Top of Records supplied

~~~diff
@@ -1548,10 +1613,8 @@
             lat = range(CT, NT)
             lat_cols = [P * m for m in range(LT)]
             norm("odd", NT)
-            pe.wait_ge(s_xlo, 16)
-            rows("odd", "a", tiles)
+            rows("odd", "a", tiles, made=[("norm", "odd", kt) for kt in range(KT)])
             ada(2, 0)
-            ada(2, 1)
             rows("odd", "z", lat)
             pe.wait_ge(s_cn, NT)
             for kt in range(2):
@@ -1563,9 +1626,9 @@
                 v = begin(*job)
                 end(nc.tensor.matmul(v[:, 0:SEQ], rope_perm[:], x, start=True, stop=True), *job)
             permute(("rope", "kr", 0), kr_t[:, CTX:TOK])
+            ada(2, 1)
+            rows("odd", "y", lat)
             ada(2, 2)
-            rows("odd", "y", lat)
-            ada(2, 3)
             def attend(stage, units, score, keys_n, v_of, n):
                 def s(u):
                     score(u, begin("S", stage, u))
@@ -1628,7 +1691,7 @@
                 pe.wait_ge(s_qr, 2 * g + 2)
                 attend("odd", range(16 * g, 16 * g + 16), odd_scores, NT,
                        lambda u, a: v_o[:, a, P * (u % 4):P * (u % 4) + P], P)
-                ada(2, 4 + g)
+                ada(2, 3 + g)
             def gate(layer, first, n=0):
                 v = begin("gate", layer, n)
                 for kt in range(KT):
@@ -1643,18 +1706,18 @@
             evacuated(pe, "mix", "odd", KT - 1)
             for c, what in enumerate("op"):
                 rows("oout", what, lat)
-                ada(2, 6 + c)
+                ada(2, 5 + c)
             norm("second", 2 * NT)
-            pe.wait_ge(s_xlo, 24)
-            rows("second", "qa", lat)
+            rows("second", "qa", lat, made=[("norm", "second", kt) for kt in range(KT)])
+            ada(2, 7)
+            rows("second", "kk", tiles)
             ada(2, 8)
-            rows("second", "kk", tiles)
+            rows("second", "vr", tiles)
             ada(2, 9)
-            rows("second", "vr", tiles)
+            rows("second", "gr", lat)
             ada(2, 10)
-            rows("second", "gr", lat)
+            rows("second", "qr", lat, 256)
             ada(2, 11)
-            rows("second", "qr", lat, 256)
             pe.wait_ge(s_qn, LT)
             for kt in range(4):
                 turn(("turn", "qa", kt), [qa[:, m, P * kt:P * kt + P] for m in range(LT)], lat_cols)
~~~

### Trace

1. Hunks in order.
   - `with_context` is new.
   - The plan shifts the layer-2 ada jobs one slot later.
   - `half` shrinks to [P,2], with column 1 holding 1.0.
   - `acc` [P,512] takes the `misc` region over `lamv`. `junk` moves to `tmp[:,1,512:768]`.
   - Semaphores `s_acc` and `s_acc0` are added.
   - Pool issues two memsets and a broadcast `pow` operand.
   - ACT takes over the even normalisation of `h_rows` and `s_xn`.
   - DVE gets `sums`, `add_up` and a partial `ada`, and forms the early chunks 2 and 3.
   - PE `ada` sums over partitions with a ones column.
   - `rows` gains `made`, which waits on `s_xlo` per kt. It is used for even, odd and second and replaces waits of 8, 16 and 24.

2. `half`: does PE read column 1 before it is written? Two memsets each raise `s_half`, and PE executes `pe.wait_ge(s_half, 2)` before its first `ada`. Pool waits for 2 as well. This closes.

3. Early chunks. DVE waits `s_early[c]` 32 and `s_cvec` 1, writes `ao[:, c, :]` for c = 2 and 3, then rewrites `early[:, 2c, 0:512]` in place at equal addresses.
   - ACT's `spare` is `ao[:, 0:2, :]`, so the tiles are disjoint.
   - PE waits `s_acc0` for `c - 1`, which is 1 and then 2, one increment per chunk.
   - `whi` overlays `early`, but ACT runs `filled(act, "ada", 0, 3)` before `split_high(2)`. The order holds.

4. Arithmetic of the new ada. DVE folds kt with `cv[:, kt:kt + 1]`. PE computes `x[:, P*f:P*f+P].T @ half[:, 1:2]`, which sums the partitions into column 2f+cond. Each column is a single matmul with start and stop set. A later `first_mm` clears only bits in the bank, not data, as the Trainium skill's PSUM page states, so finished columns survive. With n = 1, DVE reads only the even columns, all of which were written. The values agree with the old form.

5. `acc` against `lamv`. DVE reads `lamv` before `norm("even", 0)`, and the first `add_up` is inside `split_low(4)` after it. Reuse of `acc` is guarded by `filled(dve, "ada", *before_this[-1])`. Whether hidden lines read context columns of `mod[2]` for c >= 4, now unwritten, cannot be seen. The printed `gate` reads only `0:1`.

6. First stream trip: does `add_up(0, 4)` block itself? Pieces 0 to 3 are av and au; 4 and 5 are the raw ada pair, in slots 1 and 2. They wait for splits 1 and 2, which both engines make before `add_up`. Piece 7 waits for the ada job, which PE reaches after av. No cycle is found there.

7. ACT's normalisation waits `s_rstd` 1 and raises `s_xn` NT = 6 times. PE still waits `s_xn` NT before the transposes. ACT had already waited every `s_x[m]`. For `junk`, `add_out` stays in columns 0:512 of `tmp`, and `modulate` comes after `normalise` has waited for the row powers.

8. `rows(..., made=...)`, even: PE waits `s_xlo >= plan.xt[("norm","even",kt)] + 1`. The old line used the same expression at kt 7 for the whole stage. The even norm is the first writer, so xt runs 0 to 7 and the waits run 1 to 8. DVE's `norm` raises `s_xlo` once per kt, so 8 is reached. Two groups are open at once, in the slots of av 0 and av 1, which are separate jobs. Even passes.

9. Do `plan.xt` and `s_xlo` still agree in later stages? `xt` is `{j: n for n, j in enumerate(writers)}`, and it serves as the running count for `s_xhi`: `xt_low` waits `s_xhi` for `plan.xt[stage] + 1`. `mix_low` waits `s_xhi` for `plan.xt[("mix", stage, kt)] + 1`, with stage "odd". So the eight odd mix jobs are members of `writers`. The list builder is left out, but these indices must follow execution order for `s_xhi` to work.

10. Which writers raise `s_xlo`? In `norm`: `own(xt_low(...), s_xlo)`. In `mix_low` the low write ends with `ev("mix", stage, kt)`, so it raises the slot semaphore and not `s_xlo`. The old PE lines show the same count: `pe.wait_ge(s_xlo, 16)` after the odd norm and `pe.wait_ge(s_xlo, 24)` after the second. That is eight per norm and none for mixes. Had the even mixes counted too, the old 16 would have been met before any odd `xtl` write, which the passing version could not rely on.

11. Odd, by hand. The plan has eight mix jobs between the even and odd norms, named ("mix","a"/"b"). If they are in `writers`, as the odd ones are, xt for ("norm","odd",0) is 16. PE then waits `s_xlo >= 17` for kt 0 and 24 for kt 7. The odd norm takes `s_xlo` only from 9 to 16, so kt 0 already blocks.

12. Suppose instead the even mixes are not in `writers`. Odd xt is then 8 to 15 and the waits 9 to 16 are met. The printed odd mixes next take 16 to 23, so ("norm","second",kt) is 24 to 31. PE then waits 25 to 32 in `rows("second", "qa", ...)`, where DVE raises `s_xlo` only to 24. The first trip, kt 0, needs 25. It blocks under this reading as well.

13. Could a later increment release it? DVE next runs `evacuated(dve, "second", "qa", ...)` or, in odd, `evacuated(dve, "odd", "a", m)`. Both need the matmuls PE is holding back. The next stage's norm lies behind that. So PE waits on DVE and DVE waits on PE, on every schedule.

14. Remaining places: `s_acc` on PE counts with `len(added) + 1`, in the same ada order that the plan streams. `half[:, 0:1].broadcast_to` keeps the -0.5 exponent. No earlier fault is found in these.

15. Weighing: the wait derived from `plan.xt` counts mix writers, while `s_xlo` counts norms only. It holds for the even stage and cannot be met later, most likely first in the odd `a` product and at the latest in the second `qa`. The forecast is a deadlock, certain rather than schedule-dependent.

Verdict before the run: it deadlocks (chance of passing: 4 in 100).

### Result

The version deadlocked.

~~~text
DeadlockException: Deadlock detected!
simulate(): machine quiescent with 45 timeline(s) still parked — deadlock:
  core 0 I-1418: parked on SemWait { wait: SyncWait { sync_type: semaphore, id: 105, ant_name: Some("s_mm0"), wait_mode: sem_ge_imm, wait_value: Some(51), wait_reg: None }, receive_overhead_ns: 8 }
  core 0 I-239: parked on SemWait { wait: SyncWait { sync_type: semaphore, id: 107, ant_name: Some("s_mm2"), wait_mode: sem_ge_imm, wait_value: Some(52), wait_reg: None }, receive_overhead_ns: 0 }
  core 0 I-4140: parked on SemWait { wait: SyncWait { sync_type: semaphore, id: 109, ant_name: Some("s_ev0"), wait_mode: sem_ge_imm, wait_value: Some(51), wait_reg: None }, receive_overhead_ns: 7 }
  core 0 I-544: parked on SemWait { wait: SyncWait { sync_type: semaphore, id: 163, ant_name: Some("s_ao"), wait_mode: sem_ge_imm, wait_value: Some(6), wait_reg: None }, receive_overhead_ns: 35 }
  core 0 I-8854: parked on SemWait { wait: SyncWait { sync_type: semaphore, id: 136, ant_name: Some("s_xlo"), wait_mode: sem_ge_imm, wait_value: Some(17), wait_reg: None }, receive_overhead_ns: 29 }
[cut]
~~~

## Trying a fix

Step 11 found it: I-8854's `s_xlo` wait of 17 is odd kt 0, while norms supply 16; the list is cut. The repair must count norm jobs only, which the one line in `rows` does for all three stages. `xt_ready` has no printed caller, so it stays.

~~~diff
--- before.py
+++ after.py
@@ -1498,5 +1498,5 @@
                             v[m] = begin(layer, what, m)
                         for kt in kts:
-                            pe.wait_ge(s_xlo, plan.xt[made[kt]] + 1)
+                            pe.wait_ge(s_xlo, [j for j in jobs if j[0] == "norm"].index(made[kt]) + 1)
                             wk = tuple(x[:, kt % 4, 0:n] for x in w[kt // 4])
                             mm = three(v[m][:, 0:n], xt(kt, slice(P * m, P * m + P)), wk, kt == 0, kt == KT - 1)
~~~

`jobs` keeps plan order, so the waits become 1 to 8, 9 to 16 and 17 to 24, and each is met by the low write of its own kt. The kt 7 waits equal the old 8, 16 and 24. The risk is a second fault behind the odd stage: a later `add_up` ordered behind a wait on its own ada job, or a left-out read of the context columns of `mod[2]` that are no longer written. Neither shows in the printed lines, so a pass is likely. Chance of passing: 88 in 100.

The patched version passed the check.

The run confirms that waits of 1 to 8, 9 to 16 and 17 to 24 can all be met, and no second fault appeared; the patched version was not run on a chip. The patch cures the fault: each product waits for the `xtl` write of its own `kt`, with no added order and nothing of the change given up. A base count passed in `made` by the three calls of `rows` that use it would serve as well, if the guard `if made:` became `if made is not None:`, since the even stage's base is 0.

Bottom of Records supplied

A single number is the whole answer: the tally of lines in the entries that hold "trip".

2